- WORK TO BE COMPLETED
Would you output the entries below only from the line containing "- sqm: the sequence" through the line containing "- mxn: g0 writes", exactly as they stand and with both ends included?

┌─ DATA TO PROCESS

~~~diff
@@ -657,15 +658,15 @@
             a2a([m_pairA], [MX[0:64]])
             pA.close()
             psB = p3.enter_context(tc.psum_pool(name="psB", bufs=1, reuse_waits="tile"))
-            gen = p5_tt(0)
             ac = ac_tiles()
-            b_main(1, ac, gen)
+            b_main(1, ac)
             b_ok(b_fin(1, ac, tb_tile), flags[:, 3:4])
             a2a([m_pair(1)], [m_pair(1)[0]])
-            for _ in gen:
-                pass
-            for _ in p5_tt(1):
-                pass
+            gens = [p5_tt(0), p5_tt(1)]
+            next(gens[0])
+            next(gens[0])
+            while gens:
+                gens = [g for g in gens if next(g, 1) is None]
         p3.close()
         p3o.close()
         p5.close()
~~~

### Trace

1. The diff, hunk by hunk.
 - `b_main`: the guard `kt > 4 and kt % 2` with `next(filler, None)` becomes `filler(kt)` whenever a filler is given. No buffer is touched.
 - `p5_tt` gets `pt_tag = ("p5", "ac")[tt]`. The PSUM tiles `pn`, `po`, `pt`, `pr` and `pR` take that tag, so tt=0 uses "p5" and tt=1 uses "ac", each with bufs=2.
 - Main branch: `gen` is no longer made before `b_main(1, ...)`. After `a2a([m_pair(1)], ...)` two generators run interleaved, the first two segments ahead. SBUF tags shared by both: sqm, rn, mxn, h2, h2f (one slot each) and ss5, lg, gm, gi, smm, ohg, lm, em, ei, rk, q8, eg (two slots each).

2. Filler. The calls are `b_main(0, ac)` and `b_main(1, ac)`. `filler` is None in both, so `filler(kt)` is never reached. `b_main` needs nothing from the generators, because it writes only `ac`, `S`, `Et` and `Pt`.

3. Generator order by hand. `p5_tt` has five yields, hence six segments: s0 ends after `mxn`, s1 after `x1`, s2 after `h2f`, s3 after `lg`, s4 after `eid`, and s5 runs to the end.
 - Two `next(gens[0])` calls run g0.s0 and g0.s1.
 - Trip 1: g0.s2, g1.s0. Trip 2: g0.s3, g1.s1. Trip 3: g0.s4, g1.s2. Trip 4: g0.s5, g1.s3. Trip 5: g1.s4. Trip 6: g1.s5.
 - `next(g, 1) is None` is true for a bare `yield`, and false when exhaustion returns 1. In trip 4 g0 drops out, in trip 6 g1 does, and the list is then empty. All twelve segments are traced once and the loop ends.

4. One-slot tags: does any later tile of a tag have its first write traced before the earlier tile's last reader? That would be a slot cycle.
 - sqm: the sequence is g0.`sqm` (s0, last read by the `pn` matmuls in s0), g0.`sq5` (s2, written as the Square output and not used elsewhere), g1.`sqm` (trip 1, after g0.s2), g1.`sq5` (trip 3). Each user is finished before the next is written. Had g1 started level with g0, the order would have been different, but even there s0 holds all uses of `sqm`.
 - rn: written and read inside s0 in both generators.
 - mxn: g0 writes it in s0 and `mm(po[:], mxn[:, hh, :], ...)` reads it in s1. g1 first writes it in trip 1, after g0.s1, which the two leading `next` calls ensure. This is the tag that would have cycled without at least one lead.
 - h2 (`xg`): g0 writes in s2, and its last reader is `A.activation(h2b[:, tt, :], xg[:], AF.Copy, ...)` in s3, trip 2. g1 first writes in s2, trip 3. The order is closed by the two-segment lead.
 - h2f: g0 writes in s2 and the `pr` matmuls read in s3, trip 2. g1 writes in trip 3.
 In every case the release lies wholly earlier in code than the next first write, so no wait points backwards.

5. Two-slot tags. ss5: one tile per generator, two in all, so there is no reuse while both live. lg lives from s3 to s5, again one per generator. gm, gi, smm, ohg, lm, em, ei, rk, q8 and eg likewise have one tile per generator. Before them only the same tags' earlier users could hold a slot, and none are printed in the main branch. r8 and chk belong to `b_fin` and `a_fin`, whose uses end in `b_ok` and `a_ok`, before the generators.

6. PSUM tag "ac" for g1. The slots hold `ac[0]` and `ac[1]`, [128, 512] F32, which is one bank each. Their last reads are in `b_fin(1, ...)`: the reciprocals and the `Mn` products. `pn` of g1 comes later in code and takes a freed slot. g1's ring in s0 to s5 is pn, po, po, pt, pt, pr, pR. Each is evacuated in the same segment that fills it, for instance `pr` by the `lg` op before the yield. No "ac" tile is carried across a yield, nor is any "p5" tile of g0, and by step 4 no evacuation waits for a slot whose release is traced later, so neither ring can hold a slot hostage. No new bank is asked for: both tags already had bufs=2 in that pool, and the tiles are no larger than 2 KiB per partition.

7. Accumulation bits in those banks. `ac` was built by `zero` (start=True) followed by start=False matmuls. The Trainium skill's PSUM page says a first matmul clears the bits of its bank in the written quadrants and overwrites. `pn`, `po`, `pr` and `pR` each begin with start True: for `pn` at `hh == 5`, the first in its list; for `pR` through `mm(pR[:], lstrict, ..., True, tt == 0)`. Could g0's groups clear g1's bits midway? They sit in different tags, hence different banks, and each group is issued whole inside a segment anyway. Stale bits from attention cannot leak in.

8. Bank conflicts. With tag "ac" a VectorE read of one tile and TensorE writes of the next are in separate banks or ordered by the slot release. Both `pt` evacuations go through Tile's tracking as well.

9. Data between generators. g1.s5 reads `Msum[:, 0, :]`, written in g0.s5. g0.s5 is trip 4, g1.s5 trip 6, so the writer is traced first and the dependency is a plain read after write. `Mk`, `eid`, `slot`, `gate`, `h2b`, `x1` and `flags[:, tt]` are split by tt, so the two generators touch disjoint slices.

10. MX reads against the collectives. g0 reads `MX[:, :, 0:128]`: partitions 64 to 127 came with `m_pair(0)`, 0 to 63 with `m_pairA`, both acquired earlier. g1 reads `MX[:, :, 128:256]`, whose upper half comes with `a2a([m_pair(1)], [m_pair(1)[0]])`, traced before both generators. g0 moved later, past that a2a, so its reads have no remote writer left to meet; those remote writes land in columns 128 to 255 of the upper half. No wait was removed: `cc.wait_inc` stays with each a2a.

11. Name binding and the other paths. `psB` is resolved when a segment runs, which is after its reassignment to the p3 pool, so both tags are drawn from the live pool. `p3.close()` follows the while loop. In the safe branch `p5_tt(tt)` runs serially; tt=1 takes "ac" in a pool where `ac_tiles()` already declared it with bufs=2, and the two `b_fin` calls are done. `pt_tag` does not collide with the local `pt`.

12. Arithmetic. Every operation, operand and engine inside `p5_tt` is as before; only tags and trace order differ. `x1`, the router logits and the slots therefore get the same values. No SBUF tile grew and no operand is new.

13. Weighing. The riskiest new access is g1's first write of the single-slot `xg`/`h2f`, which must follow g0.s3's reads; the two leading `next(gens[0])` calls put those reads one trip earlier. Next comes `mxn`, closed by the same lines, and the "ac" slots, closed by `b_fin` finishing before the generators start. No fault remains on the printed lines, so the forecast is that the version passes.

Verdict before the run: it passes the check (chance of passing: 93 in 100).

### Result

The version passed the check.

└─

- RESULT OF THIS EXERCISE
 - sqm: the sequence is g0.`sqm` (s0, last read by the `pn` matmuls in s0), g0.`sq5` (s2, written as the Square output and not used elsewhere), g1.`sqm` (trip 1, after g0.s2), g1.`sq5` (trip 3). Each user is finished before the next is written. Had g1 started level with g0, the order would have been different, but even there s0 holds all uses of `sqm`.
 - rn: written and read inside s0 in both generators.
 - mxn: g0 writes it in s0 and `mm(po[:], mxn[:, hh, :], ...)` reads it in s1. g1 first writes it in trip 1, after g0.s1, which the two leading `next` calls ensure. This is the tag that would have cycled without at least one lead.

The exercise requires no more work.